**Instructions for the task:**
Print nothing but the lines below starting at the line that holds "sed -n '1,80p'" and ending at the line that holds "0:MINE], k.vp.col(bias, m)", including both, each exactly as written.

**Data extracts:**

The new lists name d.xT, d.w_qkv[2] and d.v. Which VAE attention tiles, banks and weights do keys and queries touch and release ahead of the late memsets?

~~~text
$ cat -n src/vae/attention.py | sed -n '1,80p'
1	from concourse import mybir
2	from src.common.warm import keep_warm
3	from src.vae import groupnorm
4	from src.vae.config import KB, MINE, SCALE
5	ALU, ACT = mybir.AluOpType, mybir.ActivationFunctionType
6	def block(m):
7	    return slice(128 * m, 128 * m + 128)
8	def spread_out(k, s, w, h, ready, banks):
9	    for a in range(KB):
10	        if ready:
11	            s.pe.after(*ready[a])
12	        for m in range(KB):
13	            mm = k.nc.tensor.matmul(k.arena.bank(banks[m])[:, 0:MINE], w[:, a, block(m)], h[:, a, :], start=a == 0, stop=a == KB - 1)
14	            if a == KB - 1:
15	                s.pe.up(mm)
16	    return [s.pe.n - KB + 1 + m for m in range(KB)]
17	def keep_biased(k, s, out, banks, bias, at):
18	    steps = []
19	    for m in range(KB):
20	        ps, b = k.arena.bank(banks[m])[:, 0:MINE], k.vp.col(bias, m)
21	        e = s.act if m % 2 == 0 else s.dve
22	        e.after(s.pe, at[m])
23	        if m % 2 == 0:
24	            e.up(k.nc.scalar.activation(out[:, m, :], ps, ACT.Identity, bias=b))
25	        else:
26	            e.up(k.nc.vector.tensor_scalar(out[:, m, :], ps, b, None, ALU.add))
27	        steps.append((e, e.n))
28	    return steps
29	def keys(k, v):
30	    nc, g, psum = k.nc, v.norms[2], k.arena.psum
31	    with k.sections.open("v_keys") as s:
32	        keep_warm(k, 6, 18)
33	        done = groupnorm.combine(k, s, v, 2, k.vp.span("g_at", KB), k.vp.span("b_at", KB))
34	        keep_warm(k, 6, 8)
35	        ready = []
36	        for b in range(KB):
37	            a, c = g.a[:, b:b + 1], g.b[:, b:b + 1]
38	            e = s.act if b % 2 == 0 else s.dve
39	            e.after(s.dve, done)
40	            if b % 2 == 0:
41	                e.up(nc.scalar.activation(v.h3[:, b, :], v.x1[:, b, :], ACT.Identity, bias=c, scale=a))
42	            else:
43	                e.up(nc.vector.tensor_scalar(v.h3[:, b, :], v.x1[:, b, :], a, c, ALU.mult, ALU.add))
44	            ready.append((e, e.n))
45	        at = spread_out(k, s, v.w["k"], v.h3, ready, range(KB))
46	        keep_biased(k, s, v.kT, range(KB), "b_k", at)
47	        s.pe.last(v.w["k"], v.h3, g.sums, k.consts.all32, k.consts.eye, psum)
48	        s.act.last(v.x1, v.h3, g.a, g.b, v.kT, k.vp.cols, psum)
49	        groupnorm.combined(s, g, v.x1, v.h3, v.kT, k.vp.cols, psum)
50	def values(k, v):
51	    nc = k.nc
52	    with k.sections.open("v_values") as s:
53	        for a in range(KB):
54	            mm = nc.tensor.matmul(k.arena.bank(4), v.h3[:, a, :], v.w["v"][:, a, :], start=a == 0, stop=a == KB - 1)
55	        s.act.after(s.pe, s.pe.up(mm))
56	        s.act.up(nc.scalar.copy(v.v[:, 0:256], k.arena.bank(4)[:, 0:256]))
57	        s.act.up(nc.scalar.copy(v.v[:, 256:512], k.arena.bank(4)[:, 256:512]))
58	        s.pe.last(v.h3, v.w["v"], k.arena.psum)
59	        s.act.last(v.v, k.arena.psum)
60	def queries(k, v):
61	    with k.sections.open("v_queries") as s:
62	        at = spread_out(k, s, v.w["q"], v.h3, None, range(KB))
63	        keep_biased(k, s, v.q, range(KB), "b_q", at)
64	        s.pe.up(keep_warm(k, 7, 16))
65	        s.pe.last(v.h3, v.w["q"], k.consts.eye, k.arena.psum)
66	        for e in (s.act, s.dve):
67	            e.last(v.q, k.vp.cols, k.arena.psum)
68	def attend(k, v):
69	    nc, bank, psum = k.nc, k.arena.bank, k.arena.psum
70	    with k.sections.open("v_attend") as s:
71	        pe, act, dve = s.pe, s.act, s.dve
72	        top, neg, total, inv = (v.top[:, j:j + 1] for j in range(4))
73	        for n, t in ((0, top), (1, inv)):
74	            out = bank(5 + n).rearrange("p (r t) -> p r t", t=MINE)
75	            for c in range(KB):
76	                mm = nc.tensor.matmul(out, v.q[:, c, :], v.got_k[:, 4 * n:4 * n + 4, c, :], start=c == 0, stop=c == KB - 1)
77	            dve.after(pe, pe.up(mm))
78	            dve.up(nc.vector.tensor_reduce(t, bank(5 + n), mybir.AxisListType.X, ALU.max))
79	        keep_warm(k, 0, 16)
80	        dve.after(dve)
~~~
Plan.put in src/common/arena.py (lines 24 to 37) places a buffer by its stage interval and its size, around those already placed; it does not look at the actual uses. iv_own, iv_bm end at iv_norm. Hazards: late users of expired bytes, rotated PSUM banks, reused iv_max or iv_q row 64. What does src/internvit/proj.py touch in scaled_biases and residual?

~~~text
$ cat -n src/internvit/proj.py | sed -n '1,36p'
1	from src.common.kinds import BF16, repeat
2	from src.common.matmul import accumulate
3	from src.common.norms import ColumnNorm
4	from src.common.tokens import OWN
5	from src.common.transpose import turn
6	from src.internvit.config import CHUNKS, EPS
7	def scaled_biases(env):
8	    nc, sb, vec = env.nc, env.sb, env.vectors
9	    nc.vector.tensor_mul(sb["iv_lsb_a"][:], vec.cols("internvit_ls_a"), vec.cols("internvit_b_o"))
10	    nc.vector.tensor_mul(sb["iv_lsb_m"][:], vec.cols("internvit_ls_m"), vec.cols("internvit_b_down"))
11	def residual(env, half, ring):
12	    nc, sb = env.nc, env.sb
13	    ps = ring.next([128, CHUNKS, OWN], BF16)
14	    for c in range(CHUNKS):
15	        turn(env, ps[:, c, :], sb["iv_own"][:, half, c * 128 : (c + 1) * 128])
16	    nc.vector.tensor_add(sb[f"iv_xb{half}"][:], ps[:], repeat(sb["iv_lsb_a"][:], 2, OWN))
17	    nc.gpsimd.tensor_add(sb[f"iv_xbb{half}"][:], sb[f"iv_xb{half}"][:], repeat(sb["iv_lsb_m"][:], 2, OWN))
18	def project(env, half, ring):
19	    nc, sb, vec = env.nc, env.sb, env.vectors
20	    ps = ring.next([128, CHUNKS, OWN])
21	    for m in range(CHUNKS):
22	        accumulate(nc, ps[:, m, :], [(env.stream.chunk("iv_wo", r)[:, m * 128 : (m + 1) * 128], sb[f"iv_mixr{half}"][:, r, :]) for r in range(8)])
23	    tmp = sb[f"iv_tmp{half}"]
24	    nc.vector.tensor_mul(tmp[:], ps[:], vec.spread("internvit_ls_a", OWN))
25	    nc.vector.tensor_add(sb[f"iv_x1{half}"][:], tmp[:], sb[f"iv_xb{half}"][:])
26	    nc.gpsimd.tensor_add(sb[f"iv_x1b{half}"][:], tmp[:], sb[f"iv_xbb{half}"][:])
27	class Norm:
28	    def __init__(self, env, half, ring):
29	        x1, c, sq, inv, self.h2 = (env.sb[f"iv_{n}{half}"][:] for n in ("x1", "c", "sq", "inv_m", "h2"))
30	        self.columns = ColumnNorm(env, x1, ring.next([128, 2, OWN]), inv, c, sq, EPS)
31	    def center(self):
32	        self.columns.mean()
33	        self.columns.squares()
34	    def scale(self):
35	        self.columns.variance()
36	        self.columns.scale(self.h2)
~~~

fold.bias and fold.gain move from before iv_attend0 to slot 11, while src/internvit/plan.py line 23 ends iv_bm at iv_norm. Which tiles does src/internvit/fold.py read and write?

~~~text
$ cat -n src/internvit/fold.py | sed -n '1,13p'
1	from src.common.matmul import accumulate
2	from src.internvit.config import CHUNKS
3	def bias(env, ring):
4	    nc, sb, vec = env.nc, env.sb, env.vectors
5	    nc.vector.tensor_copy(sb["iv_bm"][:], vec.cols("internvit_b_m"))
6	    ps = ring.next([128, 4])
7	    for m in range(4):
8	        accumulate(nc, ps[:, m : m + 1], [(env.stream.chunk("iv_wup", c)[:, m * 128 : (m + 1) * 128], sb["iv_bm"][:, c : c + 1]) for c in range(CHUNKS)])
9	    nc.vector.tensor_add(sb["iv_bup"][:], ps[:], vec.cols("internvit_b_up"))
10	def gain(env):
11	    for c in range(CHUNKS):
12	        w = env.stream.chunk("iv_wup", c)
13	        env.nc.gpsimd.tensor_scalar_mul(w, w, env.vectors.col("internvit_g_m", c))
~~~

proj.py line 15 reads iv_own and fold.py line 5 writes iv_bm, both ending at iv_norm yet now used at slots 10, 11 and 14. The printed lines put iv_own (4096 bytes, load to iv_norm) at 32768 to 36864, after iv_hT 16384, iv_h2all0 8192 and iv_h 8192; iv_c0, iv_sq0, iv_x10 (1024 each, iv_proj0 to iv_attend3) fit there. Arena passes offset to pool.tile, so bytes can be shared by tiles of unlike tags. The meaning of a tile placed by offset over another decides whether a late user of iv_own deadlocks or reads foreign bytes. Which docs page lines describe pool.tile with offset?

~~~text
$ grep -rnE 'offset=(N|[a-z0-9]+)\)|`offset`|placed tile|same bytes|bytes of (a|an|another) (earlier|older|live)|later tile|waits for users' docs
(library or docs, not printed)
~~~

**Answer to the problem:**
$ cat -n src/vae/attention.py | sed -n '1,80p'
1	from concourse import mybir
2	from src.common.warm import keep_warm
3	from src.vae import groupnorm
4	from src.vae.config import KB, MINE, SCALE
5	ALU, ACT = mybir.AluOpType, mybir.ActivationFunctionType
6	def block(m):
7	    return slice(128 * m, 128 * m + 128)
8	def spread_out(k, s, w, h, ready, banks):
9	    for a in range(KB):
10	        if ready:
11	            s.pe.after(*ready[a])
12	        for m in range(KB):
13	            mm = k.nc.tensor.matmul(k.arena.bank(banks[m])[:, 0:MINE], w[:, a, block(m)], h[:, a, :], start=a == 0, stop=a == KB - 1)
14	            if a == KB - 1:
15	                s.pe.up(mm)
16	    return [s.pe.n - KB + 1 + m for m in range(KB)]
17	def keep_biased(k, s, out, banks, bias, at):
18	    steps = []
19	    for m in range(KB):
20	        ps, b = k.arena.bank(banks[m])[:, 0:MINE], k.vp.col(bias, m)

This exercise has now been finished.